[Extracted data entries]

== Segment start ==

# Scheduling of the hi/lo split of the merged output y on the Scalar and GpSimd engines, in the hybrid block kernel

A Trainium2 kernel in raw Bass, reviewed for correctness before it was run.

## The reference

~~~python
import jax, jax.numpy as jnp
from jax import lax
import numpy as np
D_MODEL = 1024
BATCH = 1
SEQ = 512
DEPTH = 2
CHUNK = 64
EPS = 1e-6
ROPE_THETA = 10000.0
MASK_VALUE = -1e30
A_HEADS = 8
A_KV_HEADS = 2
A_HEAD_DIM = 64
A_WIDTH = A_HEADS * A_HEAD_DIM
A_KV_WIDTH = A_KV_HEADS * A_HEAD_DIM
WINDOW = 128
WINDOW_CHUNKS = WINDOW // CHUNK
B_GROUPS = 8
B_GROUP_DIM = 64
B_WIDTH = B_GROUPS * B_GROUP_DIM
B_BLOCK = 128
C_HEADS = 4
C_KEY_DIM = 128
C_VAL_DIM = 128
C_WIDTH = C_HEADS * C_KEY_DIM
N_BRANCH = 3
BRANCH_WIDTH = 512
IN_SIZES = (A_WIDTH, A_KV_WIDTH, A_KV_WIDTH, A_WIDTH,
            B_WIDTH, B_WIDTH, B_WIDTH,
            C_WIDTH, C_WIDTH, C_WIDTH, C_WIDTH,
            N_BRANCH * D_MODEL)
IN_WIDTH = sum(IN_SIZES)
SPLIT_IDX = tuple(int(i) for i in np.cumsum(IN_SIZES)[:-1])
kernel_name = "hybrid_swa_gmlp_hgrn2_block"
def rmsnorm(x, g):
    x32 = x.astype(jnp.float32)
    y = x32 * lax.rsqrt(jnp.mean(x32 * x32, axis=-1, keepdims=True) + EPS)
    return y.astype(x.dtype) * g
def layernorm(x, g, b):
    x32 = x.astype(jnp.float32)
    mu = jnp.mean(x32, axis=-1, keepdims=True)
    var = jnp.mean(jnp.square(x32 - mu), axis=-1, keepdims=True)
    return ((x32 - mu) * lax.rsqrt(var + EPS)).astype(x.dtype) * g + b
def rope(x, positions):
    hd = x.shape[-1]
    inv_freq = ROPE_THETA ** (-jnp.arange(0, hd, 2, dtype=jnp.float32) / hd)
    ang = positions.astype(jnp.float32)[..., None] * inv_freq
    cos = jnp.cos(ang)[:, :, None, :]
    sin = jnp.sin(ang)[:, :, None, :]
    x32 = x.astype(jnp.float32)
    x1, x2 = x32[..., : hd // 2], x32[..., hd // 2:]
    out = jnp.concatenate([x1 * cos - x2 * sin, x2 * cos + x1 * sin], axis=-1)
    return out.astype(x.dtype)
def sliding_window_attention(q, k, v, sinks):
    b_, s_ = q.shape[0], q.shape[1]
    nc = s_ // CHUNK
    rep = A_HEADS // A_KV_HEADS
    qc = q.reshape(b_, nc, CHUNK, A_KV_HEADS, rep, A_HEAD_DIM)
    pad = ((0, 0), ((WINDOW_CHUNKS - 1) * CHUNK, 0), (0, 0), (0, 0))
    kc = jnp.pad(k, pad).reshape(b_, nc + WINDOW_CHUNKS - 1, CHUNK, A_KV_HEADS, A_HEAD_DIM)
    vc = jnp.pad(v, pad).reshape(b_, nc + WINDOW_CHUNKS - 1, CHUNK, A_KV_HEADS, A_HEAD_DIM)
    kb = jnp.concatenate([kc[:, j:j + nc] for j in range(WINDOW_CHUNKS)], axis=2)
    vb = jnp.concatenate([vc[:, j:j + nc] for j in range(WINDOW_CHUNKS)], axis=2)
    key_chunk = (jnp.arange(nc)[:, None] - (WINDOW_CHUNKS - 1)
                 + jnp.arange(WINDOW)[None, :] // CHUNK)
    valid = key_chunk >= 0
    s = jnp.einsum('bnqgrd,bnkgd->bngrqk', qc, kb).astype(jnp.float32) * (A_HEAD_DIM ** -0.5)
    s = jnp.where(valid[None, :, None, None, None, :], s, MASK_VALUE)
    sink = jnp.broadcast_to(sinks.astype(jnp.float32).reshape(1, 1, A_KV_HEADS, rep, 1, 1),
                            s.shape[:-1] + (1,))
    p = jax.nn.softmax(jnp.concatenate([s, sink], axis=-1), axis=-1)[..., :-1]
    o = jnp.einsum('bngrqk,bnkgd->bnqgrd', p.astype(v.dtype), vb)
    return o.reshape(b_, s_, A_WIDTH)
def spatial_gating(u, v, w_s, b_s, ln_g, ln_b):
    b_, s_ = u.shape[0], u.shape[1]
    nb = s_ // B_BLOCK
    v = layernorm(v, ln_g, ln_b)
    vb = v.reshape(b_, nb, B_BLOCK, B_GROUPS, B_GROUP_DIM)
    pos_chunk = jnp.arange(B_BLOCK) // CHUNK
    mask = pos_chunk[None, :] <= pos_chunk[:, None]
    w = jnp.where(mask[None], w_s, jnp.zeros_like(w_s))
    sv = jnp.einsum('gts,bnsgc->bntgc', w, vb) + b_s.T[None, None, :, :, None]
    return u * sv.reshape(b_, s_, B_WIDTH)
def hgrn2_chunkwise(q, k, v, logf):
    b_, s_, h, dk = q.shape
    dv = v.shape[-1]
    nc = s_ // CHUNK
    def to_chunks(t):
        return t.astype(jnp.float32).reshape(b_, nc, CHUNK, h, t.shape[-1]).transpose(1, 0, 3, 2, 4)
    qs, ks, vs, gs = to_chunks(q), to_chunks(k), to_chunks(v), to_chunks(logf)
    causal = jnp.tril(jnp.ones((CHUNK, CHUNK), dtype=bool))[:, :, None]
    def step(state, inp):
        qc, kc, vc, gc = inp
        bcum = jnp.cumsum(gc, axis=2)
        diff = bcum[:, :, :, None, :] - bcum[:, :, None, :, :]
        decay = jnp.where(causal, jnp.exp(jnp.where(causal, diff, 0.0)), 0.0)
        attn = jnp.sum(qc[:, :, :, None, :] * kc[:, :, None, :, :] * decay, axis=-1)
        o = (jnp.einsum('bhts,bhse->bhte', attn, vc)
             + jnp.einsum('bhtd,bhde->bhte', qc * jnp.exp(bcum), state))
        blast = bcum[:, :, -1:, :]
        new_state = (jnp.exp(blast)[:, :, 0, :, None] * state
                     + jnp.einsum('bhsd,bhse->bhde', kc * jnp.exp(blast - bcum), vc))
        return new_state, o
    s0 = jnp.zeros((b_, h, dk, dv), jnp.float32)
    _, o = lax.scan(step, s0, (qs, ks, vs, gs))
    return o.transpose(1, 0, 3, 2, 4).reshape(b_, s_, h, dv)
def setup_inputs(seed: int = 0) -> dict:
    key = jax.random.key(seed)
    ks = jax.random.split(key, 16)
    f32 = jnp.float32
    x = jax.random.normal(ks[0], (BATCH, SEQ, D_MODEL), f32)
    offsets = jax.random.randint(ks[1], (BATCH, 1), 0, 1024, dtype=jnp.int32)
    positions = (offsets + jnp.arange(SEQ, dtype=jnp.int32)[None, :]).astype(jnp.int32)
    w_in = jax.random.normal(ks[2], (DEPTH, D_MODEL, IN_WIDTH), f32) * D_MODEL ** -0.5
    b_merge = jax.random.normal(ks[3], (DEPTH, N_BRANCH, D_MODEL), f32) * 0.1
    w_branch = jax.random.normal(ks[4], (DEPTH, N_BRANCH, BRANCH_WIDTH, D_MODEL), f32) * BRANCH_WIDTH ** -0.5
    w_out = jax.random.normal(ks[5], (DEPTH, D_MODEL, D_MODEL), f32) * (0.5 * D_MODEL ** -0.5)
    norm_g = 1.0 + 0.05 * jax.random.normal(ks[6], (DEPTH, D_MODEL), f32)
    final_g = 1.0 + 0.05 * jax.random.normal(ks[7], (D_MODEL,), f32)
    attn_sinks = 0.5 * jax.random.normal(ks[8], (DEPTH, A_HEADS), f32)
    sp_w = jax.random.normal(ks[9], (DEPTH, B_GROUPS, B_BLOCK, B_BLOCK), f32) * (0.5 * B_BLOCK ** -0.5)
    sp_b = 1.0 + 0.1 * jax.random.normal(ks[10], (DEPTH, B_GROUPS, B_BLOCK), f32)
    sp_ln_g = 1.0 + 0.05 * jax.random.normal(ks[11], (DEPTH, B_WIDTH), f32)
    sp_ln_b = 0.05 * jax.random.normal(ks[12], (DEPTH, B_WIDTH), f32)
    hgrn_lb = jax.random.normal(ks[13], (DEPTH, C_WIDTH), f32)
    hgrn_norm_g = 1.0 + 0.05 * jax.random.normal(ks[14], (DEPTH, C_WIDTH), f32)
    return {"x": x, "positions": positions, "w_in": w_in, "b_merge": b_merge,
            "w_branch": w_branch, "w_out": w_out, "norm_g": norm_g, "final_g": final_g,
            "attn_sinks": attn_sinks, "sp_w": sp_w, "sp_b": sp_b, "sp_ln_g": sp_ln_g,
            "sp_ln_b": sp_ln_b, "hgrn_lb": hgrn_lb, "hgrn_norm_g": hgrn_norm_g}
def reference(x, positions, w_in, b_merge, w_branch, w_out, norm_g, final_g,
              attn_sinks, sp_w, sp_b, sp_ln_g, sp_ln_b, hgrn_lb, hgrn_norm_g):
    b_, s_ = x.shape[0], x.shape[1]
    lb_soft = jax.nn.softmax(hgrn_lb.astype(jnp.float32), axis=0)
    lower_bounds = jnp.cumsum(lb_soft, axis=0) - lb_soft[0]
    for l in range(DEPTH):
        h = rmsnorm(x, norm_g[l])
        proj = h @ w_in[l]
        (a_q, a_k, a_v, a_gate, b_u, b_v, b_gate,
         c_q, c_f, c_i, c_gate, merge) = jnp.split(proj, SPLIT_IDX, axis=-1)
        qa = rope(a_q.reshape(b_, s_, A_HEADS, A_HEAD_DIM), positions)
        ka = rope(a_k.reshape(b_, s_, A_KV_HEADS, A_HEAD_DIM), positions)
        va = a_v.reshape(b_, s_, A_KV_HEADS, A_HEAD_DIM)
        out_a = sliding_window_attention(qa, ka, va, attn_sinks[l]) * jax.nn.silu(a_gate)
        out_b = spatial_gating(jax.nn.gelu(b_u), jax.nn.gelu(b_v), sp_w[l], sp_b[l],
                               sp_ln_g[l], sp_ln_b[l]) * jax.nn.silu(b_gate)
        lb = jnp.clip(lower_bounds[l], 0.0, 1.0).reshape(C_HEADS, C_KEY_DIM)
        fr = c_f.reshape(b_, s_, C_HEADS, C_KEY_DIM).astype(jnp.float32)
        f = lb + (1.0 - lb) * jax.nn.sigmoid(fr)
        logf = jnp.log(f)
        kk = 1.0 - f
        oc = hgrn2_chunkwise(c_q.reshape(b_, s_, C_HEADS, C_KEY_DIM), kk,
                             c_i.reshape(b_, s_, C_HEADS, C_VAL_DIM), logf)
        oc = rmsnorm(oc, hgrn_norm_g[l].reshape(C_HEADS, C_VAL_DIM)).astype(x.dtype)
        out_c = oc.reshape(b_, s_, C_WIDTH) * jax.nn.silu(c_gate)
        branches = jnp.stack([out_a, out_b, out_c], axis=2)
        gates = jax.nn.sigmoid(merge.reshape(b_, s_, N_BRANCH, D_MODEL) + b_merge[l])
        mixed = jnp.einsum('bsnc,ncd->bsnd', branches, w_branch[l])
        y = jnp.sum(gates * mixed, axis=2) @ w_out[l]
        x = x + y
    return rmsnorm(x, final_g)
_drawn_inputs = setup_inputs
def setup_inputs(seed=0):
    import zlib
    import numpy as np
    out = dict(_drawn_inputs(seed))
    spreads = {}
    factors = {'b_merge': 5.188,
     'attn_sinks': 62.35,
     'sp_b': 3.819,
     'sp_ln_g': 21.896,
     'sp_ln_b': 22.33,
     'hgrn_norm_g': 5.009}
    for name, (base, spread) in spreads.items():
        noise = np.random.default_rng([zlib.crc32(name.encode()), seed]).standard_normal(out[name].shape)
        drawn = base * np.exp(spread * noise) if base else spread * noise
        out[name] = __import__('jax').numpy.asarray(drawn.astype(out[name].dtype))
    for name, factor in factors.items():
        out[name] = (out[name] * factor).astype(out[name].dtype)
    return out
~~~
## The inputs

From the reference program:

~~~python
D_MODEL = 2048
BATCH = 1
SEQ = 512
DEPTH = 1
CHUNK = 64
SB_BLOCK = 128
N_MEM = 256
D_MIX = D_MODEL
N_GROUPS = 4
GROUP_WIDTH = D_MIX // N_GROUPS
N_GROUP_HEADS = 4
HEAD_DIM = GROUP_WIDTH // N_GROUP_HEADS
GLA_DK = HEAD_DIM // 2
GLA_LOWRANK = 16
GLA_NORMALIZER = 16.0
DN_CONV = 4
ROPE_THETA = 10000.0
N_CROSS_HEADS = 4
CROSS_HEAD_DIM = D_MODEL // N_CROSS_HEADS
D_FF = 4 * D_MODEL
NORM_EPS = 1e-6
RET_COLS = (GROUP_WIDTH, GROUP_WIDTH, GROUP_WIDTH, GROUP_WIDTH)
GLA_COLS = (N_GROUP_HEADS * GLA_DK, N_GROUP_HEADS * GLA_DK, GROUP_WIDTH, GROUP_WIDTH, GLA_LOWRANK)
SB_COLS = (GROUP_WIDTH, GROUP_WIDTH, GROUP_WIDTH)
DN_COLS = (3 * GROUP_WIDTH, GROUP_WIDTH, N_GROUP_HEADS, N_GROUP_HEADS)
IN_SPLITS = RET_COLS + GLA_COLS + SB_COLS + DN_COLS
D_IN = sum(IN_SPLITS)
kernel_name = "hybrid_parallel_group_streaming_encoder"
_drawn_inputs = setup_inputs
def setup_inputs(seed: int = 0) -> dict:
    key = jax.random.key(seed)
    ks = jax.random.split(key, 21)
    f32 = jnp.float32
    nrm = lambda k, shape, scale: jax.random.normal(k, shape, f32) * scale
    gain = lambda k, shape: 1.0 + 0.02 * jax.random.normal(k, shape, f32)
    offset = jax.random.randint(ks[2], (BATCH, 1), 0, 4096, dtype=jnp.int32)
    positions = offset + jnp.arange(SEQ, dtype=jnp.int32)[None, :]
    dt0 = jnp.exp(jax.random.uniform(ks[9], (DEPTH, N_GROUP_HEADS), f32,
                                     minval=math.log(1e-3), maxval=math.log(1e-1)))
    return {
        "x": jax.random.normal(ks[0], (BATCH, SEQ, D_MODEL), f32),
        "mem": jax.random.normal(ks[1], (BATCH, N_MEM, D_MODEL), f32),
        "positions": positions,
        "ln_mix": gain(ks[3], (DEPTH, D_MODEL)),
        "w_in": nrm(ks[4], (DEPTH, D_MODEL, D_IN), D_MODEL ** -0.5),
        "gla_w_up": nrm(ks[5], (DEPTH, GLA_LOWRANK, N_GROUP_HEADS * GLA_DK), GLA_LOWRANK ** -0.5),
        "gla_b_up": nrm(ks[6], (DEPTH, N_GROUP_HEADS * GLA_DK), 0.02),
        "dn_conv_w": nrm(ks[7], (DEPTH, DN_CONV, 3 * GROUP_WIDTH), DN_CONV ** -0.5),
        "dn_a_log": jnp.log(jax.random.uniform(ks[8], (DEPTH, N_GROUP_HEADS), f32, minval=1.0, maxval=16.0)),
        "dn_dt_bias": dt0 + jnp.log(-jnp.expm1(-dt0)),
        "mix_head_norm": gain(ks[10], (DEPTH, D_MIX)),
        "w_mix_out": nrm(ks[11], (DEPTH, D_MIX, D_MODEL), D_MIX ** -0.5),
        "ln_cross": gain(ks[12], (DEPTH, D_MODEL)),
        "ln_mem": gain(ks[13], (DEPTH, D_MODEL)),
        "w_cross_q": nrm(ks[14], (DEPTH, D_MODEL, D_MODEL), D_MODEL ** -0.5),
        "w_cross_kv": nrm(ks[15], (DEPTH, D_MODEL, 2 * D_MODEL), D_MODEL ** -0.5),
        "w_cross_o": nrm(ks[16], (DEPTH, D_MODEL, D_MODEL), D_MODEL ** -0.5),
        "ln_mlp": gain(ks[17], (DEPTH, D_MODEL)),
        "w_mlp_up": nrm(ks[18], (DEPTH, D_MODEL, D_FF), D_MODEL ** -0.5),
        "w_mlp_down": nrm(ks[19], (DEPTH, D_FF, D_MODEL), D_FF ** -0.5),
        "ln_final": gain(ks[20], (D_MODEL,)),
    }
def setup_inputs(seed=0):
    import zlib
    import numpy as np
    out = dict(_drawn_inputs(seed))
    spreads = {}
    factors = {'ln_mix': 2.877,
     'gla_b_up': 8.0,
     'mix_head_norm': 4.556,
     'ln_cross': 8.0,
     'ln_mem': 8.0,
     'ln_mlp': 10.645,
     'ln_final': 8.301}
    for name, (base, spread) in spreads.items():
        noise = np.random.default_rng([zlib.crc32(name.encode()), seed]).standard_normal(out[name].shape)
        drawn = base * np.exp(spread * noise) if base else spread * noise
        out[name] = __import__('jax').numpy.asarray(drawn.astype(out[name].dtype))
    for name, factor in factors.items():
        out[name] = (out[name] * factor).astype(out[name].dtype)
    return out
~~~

== Segment end ==

-- Task goal --
From the data above, copy out every line with the string "blast" in it.

-- Answer to this task --
        blast = bcum[:, :, -1:, :]
        new_state = (jnp.exp(blast)[:, :, 0, :, None] * state
                     + jnp.einsum('bhsd,bhse->bhde', kc * jnp.exp(blast - bcum), vc))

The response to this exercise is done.